--- WORK TO COMPLETE ---
Sort through the material below and copy each line with "silu".

======== INPUT RECORDS

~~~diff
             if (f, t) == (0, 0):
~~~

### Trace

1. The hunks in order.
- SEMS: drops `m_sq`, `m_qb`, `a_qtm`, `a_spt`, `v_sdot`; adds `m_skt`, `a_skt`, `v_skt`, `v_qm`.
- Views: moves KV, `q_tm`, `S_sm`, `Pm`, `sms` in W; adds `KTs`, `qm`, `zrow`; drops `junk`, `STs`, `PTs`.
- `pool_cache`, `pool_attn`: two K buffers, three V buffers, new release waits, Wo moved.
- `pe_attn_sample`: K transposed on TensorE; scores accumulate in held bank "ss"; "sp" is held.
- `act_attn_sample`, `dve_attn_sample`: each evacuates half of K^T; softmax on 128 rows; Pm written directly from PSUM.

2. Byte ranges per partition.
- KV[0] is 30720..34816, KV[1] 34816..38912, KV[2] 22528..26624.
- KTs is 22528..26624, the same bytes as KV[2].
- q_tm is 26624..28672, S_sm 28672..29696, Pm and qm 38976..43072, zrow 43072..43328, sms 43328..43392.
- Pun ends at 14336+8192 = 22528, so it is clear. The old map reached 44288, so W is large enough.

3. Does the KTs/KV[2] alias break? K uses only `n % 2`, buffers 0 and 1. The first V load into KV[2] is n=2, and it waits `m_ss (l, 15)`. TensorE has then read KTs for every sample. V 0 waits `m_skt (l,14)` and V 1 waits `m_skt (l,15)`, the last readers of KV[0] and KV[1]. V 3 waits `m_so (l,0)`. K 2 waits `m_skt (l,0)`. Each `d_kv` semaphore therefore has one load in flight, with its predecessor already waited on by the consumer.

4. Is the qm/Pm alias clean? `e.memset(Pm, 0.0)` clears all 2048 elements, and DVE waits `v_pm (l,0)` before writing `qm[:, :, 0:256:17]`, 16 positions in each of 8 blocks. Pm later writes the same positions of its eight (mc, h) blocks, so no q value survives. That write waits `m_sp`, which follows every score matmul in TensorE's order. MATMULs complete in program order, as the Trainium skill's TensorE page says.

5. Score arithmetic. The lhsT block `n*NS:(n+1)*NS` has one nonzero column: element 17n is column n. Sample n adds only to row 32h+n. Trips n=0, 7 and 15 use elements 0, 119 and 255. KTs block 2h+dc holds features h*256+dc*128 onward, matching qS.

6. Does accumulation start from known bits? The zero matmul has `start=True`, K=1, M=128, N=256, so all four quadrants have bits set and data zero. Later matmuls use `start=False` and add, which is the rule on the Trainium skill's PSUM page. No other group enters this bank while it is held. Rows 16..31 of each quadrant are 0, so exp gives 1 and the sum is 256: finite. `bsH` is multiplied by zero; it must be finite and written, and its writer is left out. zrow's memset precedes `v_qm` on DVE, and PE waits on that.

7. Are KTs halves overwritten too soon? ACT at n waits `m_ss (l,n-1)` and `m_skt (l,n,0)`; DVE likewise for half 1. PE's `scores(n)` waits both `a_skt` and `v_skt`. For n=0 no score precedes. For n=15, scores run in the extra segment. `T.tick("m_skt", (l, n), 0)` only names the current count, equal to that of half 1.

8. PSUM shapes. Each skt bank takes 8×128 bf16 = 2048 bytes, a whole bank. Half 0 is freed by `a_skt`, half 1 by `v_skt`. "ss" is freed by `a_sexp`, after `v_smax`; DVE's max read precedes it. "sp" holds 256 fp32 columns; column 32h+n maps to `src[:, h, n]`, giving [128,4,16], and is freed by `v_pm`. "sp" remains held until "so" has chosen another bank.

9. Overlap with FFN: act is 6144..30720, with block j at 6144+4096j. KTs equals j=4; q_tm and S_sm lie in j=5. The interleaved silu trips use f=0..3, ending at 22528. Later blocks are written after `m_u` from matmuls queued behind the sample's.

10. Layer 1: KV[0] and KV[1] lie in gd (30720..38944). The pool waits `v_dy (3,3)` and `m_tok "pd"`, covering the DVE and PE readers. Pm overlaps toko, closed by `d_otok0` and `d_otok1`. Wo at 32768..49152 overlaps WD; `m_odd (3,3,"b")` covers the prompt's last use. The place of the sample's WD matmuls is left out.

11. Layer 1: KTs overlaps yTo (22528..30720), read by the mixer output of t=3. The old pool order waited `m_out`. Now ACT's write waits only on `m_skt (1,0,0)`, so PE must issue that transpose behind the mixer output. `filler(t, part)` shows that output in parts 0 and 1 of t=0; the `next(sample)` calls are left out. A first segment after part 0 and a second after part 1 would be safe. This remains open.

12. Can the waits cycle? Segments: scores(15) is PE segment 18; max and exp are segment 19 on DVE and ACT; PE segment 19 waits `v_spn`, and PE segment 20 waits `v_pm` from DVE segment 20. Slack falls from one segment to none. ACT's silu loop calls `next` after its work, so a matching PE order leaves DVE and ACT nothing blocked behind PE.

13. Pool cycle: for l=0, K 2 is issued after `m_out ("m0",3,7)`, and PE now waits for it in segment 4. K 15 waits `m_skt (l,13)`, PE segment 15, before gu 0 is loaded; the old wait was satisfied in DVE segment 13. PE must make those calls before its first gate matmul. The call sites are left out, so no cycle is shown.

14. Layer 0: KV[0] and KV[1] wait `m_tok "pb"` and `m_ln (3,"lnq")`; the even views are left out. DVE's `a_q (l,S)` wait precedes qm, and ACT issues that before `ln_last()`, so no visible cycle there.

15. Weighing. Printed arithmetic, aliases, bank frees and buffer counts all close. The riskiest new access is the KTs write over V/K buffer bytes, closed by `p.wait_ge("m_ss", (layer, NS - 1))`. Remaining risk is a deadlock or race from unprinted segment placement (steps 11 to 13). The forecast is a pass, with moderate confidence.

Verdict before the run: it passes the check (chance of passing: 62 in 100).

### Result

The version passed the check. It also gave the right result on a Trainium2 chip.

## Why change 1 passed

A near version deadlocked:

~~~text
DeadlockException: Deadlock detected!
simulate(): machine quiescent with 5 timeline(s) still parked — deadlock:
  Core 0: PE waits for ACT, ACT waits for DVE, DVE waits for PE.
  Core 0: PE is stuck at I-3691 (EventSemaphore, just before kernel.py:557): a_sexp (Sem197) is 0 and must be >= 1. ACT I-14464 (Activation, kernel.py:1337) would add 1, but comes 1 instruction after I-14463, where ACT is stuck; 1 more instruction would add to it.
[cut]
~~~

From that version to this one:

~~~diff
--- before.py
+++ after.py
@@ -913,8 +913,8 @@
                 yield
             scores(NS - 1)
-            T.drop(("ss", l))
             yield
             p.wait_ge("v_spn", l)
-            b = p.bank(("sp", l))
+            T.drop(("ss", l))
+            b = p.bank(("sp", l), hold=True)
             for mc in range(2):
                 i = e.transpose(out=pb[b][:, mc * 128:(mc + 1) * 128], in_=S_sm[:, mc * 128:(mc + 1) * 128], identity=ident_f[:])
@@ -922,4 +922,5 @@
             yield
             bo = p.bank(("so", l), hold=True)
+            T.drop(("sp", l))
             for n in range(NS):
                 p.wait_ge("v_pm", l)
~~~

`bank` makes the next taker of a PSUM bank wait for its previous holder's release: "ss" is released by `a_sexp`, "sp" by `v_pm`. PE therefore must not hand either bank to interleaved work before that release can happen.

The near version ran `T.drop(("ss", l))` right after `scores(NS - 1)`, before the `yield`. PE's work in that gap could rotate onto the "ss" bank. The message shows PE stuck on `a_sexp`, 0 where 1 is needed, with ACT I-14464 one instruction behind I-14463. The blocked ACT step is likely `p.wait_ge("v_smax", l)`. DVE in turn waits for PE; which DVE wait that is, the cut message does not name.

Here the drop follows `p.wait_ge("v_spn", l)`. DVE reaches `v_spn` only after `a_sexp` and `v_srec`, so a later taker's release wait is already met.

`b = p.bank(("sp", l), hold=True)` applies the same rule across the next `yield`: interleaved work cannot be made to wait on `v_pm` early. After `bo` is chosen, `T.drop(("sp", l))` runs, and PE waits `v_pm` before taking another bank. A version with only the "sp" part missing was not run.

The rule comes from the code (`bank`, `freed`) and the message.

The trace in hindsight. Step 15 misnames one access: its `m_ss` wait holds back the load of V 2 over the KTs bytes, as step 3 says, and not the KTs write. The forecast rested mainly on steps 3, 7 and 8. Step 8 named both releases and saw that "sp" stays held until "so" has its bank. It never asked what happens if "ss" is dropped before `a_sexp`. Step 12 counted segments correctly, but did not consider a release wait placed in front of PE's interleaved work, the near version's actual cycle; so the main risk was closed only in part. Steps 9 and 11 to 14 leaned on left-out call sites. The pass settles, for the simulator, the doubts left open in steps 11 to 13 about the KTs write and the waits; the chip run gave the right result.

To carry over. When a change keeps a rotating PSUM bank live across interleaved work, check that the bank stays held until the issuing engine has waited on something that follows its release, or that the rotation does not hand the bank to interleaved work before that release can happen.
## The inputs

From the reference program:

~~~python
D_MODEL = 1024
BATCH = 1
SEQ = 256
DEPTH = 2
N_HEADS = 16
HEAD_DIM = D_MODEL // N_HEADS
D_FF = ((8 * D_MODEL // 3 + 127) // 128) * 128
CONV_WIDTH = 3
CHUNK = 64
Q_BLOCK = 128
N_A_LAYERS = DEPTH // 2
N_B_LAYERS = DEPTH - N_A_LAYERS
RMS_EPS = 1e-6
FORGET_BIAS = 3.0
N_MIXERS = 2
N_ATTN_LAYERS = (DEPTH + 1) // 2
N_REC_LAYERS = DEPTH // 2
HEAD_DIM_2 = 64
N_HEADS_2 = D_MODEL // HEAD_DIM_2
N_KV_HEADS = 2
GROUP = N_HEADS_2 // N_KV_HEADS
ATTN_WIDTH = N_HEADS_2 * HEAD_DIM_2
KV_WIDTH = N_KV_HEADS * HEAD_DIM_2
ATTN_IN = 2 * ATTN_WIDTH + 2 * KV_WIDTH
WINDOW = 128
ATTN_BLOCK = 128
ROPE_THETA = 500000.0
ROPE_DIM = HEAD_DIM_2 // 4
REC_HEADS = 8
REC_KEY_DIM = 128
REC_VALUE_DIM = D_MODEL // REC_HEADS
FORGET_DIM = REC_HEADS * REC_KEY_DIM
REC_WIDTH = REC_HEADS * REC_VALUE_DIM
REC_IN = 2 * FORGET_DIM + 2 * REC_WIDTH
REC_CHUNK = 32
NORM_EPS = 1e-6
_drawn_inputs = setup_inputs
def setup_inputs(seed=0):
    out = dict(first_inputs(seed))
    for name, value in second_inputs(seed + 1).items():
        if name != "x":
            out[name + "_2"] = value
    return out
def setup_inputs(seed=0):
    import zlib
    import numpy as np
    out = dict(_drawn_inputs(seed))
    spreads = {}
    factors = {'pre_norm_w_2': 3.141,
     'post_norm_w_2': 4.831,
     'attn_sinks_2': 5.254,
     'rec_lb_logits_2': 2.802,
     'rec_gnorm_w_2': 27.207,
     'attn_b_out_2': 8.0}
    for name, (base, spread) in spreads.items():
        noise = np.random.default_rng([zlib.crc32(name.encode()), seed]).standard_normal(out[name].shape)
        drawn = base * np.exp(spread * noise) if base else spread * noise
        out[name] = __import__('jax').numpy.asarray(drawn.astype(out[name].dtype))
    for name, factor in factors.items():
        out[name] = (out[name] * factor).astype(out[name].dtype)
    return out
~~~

================

--- REPLY ---
9. Overlap with FFN: act is 6144..30720, with block j at 6144+4096j. KTs equals j=4; q_tm and S_sm lie in j=5. The interleaved silu trips use f=0..3, ending at 22528. Later blocks are written after `m_u` from matmuls queued behind the sample's.
12. Can the waits cycle? Segments: scores(15) is PE segment 18; max and exp are segment 19 on DVE and ACT; PE segment 19 waits `v_spn`, and PE segment 20 waits `v_pm` from DVE segment 20. Slack falls from one segment to none. ACT's silu loop calls `next` after its work, so a matching PE order leaves DVE and ACT nothing blocked behind PE.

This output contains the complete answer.